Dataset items
:::
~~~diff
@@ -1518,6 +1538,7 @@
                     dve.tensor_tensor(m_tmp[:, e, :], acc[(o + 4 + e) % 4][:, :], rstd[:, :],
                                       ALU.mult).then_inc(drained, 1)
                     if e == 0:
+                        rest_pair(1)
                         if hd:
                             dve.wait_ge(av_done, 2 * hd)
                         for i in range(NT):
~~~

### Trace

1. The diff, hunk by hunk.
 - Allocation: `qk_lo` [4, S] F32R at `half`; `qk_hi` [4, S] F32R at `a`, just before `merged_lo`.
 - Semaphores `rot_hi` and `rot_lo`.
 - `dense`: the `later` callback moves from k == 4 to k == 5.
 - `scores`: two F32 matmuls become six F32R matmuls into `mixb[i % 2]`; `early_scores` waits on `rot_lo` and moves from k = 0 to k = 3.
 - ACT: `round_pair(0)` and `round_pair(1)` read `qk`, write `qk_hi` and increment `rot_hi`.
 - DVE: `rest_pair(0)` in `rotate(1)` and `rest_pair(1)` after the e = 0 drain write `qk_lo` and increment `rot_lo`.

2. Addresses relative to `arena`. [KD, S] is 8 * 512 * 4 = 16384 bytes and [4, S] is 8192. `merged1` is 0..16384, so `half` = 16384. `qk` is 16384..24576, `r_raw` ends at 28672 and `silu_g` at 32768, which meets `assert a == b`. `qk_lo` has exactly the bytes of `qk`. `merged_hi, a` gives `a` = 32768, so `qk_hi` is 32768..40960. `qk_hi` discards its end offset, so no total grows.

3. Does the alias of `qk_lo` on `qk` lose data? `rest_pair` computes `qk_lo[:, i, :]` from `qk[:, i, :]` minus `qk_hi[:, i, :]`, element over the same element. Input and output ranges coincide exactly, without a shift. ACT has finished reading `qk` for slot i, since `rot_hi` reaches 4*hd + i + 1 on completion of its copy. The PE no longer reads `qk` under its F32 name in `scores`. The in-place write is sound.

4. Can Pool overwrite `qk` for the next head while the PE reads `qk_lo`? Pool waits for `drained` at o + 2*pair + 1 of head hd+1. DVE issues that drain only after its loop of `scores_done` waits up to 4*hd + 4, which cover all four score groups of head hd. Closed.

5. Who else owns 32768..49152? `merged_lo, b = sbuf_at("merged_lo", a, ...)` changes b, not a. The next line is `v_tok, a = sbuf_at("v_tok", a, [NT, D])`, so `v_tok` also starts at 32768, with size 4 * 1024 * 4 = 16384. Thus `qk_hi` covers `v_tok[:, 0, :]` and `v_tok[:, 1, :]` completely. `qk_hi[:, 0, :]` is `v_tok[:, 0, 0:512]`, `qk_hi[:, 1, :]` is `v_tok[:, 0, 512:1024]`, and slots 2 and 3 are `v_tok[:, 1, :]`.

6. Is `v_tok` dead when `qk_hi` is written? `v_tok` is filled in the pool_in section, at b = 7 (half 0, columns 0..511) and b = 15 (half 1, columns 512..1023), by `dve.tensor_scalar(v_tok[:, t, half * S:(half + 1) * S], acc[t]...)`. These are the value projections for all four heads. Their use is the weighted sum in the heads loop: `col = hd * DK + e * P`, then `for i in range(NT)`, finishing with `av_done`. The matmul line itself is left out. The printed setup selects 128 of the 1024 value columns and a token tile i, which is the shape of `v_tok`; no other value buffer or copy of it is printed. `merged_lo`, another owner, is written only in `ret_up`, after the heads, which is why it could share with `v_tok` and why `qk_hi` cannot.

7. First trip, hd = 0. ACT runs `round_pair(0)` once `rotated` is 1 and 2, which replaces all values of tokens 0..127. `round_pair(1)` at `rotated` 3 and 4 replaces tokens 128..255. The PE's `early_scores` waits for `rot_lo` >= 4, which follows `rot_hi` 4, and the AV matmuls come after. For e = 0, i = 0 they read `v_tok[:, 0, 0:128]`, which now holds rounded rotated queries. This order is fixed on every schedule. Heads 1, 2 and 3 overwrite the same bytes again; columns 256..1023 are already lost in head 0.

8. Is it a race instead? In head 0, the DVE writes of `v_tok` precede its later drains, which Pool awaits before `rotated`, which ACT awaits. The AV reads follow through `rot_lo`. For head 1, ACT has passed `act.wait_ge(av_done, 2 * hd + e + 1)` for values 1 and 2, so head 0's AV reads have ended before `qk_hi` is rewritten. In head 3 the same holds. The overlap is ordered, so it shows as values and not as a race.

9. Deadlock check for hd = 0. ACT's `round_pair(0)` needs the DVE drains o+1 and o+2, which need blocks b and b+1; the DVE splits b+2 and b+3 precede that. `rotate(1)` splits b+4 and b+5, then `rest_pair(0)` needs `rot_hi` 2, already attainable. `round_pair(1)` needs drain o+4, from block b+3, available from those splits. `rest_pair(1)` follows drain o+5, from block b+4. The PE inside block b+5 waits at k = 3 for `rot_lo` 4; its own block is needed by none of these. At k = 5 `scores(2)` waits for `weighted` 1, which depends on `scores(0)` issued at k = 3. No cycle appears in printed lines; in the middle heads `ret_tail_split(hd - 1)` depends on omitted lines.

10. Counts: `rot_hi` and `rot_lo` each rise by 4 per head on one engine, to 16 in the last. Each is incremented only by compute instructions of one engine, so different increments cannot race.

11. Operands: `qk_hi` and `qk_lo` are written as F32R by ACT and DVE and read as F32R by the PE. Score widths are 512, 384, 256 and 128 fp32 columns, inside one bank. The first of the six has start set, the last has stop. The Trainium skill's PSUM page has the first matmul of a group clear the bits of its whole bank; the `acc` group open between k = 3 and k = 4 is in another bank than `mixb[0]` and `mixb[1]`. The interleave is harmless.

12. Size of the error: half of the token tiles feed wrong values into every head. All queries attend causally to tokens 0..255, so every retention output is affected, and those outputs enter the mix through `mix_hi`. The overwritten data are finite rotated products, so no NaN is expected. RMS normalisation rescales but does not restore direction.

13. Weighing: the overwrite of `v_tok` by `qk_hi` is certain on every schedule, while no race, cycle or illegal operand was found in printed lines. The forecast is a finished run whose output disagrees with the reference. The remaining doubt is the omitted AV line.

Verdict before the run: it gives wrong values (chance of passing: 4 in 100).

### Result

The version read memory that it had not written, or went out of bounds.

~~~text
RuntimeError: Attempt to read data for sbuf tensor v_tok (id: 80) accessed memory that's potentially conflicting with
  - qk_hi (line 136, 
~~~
:::
Task item
Copy every line of the data where "only" is found.

Task result
4. Can Pool overwrite `qk` for the next head while the PE reads `qk_lo`? Pool waits for `drained` at o + 2*pair + 1 of head hd+1. DVE issues that drain only after its loop of `scores_done` waits up to 4*hd + 4, which cover all four score groups of head hd. Closed.
6. Is `v_tok` dead when `qk_hi` is written? `v_tok` is filled in the pool_in section, at b = 7 (half 0, columns 0..511) and b = 15 (half 1, columns 512..1023), by `dve.tensor_scalar(v_tok[:, t, half * S:(half + 1) * S], acc[t]...)`. These are the value projections for all four heads. Their use is the weighted sum in the heads loop: `col = hd * DK + e * P`, then `for i in range(NT)`, finishing with `av_done`. The matmul line itself is left out. The printed setup selects 128 of the 1024 value columns and a token tile i, which is the shape of `v_tok`; no other value buffer or copy of it is printed. `merged_lo`, another owner, is written only in `ret_up`, after the heads, which is why it could share with `v_tok` and why `qk_hi` cannot.
10. Counts: `rot_hi` and `rot_lo` each rise by 4 per head on one engine, to 16 in the last. Each is incremented only by compute instructions of one engine, so different increments cannot race.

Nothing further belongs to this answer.